*** Block opens ***

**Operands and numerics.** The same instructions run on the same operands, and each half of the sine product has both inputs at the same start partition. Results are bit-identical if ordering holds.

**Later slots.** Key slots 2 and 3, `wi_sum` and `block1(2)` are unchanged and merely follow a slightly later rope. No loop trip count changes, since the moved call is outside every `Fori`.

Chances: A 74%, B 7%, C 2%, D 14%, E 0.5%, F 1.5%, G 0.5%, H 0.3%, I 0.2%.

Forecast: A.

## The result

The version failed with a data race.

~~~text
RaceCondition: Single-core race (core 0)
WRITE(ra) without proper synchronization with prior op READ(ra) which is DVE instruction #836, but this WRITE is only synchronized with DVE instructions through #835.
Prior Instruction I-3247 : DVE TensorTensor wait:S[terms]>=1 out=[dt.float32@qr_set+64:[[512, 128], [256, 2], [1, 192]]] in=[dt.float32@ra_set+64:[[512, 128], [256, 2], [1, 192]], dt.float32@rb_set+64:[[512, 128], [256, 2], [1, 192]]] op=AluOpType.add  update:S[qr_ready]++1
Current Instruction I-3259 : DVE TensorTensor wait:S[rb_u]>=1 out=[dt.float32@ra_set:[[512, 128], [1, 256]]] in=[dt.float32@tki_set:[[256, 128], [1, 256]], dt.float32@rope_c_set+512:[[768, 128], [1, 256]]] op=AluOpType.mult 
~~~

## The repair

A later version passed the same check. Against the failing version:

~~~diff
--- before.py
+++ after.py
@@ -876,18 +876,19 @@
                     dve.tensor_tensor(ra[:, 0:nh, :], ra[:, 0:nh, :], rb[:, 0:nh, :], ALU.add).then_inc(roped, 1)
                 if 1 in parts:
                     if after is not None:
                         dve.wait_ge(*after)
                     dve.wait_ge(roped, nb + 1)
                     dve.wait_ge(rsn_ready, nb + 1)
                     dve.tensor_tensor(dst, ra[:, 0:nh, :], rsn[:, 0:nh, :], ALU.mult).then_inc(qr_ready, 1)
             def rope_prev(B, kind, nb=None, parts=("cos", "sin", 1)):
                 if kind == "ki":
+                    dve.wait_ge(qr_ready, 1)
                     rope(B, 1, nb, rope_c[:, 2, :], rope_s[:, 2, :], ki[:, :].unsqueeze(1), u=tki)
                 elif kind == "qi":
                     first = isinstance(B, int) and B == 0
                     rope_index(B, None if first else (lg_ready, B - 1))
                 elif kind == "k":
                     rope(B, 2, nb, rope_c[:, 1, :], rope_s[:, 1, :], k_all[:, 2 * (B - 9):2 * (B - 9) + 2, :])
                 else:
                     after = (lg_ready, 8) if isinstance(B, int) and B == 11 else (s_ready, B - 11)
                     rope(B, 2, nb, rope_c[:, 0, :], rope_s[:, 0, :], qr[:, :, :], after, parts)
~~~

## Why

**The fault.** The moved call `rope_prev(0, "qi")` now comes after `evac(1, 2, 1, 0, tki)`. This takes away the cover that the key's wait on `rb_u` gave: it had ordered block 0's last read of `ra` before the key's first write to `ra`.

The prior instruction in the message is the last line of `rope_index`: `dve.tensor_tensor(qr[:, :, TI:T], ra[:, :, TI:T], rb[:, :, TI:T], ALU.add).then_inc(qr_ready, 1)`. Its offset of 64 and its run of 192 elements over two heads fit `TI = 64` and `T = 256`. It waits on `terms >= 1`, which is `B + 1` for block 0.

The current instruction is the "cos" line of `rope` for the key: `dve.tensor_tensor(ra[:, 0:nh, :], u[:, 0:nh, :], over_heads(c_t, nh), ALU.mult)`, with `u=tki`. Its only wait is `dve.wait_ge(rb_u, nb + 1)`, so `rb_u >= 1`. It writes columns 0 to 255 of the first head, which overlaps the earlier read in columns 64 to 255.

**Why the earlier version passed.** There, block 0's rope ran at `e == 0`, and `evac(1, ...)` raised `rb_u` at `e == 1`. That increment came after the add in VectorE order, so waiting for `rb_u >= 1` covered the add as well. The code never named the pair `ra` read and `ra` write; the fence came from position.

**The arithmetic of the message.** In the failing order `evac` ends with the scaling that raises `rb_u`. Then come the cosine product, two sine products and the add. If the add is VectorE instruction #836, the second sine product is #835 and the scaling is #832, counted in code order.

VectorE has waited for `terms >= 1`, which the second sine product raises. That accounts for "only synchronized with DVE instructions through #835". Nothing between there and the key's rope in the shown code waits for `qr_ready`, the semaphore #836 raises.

*** Block closes ***
*** Block opens ***

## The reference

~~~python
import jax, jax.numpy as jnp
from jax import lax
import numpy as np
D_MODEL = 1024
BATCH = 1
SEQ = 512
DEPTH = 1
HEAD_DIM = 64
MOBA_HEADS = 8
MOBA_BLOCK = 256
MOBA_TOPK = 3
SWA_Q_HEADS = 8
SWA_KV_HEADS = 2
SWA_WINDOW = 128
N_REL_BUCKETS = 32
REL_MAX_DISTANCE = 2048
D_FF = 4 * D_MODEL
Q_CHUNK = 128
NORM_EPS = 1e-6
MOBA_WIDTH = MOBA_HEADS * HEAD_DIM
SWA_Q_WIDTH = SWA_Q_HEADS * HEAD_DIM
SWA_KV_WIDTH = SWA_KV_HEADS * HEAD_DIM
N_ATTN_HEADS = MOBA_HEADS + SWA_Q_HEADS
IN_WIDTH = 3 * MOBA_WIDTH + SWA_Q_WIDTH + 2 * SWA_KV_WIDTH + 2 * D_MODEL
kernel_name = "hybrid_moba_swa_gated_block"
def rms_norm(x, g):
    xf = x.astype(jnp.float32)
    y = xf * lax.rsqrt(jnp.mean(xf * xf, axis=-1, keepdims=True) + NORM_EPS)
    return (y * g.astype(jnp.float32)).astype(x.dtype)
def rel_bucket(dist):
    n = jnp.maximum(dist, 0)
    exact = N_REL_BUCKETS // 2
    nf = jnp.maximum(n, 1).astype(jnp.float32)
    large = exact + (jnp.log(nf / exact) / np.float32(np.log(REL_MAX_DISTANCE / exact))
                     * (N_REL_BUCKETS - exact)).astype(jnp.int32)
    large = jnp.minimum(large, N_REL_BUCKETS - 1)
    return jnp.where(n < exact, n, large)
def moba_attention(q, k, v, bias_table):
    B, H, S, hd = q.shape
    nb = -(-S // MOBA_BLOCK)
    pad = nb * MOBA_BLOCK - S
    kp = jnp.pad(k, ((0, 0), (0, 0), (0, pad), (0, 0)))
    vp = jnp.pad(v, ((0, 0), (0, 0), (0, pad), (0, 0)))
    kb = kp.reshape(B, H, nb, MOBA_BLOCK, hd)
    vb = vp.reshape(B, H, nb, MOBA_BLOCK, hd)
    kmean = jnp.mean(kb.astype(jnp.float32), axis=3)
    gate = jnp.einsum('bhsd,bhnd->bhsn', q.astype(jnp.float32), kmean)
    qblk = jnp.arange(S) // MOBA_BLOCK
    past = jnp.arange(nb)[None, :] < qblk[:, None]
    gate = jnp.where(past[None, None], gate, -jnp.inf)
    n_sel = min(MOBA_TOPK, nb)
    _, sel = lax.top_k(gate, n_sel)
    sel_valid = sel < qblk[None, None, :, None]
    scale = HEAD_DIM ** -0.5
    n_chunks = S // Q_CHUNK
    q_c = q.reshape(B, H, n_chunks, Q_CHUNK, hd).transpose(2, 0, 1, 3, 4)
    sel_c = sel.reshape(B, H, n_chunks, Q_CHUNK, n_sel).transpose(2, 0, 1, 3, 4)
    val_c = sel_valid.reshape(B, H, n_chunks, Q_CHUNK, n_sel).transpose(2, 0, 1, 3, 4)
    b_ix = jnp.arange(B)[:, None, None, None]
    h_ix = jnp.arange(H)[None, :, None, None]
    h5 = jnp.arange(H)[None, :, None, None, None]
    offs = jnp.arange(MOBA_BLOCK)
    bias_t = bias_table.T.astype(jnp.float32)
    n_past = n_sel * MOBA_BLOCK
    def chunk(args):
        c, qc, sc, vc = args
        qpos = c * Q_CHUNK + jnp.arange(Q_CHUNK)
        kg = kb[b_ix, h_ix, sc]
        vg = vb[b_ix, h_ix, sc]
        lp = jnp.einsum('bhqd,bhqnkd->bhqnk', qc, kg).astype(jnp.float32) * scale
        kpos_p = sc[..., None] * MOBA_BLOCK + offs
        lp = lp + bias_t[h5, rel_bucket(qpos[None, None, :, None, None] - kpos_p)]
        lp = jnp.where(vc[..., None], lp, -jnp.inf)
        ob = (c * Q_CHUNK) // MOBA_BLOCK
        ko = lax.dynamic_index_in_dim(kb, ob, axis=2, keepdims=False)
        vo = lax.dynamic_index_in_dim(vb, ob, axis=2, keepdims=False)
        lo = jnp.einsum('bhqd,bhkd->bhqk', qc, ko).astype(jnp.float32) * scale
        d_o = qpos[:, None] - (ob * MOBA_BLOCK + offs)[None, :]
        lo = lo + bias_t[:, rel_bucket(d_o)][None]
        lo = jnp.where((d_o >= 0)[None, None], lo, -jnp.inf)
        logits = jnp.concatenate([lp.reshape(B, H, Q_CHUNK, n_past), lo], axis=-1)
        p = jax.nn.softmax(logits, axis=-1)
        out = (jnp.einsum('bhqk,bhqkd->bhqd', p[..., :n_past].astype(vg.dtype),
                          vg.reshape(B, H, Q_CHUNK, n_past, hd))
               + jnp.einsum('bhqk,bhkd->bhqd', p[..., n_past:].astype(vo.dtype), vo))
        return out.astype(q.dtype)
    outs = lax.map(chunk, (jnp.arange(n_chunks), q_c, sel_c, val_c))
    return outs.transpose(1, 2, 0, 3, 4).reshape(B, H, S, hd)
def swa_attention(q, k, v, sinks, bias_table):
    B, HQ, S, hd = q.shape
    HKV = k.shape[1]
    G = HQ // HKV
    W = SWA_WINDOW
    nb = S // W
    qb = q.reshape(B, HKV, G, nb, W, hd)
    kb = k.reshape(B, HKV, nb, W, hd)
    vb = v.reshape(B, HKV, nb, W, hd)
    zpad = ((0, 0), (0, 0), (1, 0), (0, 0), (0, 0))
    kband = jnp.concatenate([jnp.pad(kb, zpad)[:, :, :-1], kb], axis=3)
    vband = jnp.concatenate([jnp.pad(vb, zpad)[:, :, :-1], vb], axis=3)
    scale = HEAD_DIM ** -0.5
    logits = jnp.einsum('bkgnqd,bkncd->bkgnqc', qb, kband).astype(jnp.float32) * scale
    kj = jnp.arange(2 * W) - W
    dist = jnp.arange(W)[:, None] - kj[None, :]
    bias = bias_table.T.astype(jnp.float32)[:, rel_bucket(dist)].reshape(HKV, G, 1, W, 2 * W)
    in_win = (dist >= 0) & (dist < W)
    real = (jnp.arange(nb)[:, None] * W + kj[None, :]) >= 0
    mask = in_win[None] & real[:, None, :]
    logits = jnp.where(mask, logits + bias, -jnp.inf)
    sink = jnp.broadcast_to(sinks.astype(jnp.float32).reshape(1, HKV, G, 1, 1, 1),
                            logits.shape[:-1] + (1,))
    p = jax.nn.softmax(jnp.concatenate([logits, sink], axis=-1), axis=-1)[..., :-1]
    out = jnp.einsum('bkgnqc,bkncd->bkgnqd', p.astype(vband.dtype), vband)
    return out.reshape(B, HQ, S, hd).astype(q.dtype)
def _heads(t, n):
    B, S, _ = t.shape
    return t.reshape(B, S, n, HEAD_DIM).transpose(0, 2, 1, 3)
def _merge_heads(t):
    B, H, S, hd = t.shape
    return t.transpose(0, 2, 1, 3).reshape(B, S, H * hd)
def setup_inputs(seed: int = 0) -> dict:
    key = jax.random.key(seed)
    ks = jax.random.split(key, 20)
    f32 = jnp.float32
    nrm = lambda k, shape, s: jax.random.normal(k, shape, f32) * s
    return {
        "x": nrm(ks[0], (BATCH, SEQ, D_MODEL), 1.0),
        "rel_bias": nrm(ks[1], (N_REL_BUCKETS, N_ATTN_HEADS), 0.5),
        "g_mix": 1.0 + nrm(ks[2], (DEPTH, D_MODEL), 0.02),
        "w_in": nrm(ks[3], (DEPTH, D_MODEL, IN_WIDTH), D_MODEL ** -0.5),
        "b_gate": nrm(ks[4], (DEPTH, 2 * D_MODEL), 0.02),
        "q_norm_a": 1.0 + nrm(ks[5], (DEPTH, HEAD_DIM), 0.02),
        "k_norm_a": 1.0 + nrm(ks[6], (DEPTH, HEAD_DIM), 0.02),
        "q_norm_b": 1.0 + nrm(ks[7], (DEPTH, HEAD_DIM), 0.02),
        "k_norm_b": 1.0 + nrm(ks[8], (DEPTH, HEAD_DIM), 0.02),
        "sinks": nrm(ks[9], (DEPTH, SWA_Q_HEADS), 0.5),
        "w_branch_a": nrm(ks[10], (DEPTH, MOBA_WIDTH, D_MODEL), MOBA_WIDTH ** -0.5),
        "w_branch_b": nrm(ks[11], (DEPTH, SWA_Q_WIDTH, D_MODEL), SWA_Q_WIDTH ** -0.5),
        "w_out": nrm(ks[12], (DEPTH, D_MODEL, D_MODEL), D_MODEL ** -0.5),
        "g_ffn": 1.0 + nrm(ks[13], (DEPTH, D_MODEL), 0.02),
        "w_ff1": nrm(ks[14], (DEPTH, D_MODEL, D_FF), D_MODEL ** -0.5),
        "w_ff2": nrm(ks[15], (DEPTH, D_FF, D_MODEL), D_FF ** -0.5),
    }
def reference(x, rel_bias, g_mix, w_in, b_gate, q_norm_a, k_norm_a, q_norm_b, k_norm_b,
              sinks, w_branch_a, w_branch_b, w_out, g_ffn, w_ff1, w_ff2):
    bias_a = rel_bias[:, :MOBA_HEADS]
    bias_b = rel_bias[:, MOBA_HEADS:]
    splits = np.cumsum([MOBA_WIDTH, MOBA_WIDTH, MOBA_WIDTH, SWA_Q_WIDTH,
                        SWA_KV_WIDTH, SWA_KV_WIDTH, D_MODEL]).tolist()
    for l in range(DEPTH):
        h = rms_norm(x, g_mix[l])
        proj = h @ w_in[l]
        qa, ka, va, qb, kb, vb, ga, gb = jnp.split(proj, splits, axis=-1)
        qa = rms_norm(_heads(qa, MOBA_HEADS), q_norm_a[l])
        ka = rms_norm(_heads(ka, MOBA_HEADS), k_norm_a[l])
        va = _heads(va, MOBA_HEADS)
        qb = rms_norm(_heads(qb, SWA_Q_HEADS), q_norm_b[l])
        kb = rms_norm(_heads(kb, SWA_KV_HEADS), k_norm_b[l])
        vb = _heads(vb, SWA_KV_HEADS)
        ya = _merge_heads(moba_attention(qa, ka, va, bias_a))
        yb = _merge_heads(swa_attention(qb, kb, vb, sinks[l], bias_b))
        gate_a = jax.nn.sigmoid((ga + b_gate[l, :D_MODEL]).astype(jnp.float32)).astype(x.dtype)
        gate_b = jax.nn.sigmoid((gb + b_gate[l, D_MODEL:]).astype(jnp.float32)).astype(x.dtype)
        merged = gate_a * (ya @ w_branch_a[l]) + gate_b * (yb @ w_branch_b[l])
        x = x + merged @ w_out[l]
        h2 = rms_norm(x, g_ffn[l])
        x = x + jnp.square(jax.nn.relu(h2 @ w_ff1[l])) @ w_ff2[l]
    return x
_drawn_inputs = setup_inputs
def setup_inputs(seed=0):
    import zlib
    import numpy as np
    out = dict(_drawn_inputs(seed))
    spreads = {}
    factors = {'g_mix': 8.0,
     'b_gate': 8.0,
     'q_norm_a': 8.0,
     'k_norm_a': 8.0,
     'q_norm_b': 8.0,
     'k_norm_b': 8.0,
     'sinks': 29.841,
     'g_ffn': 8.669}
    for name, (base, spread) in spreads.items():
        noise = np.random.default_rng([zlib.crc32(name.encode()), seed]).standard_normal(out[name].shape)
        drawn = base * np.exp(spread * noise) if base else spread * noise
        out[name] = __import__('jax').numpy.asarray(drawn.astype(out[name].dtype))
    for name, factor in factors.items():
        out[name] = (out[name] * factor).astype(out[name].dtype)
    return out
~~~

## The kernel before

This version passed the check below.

*** Block closes ***

Only the lines above from the line containing "p[..., n_past:].astype(vo.dtype), vo))" through the line containing "return outs.transpose(1, 2, 0, 3, 4).reshape(B, H, S, hd)" should be retyped, exactly and with both ends included.

               + jnp.einsum('bhqk,bhkd->bhqd', p[..., n_past:].astype(vo.dtype), vo))
        return out.astype(q.dtype)
    outs = lax.map(chunk, (jnp.arange(n_chunks), q_c, sel_c, val_c))
    return outs.transpose(1, 2, 0, 3, 4).reshape(B, H, S, hd)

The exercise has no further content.